- **Work to complete**
Scan the records beneath this line for the line holding "before | after |" and the line holding "The forecast was", then transcribe exactly those two and all lines between.
═══ Data to examine
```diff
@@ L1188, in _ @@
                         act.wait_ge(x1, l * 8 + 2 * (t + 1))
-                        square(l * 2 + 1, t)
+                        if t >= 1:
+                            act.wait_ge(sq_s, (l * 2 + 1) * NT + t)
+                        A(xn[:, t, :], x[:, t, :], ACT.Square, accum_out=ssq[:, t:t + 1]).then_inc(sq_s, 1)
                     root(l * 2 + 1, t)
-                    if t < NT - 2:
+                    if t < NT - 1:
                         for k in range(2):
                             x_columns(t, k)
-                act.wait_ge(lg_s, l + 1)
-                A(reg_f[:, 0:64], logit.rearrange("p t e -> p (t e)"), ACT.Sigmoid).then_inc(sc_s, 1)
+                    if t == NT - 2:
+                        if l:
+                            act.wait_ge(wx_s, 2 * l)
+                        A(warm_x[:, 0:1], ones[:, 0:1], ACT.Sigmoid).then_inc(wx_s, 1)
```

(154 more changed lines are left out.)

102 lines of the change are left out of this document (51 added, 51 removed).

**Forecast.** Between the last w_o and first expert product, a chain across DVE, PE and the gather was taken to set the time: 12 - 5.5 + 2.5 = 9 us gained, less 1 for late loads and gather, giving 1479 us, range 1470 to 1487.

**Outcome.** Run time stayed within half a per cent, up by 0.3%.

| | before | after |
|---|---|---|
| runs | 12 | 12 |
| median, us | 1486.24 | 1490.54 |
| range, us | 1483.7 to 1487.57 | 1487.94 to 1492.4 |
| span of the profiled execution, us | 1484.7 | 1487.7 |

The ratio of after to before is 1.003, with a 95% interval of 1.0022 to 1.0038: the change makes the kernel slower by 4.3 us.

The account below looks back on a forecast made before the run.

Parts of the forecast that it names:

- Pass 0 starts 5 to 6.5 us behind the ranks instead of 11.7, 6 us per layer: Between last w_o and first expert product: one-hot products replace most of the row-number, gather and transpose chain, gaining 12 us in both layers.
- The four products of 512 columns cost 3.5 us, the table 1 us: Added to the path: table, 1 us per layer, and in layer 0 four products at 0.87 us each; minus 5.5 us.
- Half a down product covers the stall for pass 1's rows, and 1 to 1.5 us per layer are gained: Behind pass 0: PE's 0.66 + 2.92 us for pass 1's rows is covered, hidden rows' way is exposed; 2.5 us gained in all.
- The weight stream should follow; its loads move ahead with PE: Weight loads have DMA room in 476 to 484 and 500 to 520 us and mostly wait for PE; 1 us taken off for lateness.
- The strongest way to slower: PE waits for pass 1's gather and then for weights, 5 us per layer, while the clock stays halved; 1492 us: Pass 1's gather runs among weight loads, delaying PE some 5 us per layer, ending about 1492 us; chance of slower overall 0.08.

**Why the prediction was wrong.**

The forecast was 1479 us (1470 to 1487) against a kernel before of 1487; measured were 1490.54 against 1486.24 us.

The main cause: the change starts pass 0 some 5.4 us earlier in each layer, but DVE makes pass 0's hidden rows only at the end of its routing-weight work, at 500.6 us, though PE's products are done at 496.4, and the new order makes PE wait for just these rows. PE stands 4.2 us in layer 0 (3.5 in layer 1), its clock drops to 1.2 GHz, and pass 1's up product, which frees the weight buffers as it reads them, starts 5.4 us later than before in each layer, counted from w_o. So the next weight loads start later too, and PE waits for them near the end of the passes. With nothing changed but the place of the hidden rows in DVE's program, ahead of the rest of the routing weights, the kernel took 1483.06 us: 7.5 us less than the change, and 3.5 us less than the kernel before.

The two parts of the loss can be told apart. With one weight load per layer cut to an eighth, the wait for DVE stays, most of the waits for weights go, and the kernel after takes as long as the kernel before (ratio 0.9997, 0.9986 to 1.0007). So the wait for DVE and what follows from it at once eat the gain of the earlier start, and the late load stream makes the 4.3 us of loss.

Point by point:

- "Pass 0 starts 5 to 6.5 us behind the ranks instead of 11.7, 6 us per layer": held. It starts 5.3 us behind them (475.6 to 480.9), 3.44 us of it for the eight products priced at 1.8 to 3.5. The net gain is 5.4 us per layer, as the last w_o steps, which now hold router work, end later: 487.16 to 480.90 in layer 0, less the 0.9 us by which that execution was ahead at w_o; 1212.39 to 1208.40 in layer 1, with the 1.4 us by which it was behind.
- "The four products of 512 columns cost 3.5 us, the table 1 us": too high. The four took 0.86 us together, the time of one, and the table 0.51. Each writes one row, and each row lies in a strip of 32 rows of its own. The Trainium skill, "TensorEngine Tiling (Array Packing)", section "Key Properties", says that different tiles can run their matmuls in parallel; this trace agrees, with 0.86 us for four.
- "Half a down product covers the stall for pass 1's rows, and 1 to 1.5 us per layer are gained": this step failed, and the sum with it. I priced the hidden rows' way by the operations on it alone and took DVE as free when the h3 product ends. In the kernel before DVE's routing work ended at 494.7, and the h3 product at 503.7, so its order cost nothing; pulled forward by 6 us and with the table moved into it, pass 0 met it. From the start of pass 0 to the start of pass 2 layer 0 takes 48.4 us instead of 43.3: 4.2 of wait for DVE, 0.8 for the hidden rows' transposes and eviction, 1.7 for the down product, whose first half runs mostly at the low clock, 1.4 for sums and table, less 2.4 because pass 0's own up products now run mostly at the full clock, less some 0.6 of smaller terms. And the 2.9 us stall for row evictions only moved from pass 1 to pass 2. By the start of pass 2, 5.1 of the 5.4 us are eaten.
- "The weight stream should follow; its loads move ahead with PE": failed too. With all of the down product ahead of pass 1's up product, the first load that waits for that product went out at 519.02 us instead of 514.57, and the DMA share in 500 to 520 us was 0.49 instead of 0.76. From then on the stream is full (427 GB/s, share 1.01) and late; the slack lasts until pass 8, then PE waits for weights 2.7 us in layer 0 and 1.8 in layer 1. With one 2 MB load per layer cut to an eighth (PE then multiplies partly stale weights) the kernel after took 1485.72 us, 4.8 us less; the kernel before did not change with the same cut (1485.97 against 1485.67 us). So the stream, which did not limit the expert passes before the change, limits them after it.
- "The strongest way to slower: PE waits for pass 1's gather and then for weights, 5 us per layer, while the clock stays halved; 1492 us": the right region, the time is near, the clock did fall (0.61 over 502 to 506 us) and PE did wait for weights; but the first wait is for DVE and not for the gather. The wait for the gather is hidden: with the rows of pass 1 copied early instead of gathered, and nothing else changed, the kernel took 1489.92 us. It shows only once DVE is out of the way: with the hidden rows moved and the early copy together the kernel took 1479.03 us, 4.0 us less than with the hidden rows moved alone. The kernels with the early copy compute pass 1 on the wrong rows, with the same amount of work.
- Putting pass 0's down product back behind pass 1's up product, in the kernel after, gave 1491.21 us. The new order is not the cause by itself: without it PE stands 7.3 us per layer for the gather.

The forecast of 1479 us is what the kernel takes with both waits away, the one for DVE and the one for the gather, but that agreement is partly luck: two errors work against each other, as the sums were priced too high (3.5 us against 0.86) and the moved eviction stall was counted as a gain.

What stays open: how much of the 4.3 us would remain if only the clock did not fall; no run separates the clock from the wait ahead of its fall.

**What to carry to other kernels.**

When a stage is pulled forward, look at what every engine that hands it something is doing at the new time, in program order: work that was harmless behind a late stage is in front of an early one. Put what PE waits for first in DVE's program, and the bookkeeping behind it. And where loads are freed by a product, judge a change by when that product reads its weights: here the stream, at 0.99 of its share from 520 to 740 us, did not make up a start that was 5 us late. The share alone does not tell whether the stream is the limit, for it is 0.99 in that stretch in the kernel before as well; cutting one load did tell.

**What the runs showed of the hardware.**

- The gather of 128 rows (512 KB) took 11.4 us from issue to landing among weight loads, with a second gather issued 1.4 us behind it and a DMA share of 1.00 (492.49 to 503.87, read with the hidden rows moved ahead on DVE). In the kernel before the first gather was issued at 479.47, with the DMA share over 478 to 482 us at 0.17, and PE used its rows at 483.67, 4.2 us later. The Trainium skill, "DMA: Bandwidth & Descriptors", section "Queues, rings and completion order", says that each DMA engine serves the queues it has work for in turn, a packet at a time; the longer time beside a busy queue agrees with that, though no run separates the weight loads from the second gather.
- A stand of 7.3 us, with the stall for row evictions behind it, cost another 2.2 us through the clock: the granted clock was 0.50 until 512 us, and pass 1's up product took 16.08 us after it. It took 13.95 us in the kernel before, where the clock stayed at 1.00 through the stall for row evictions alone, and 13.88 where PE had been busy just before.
══════
- **Written response**
| | before | after |
|---|---|---|
| runs | 12 | 12 |
| median, us | 1486.24 | 1490.54 |
| range, us | 1483.7 to 1487.57 | 1487.94 to 1492.4 |
| span of the profiled execution, us | 1484.7 | 1487.7 |

The ratio of after to before is 1.003, with a 95% interval of 1.0022 to 1.0038: the change makes the kernel slower by 4.3 us.

The account below looks back on a forecast made before the run.

Parts of the forecast that it names:

- Pass 0 starts 5 to 6.5 us behind the ranks instead of 11.7, 6 us per layer: Between last w_o and first expert product: one-hot products replace most of the row-number, gather and transpose chain, gaining 12 us in both layers.
- The four products of 512 columns cost 3.5 us, the table 1 us: Added to the path: table, 1 us per layer, and in layer 0 four products at 0.87 us each; minus 5.5 us.
- Half a down product covers the stall for pass 1's rows, and 1 to 1.5 us per layer are gained: Behind pass 0: PE's 0.66 + 2.92 us for pass 1's rows is covered, hidden rows' way is exposed; 2.5 us gained in all.
- The weight stream should follow; its loads move ahead with PE: Weight loads have DMA room in 476 to 484 and 500 to 520 us and mostly wait for PE; 1 us taken off for lateness.
- The strongest way to slower: PE waits for pass 1's gather and then for weights, 5 us per layer, while the clock stays halved; 1492 us: Pass 1's gather runs among weight loads, delaying PE some 5 us per layer, ending about 1492 us; chance of slower overall 0.08.

**Why the prediction was wrong.**

The forecast was 1479 us (1470 to 1487) against a kernel before of 1487; measured were 1490.54 against 1486.24 us.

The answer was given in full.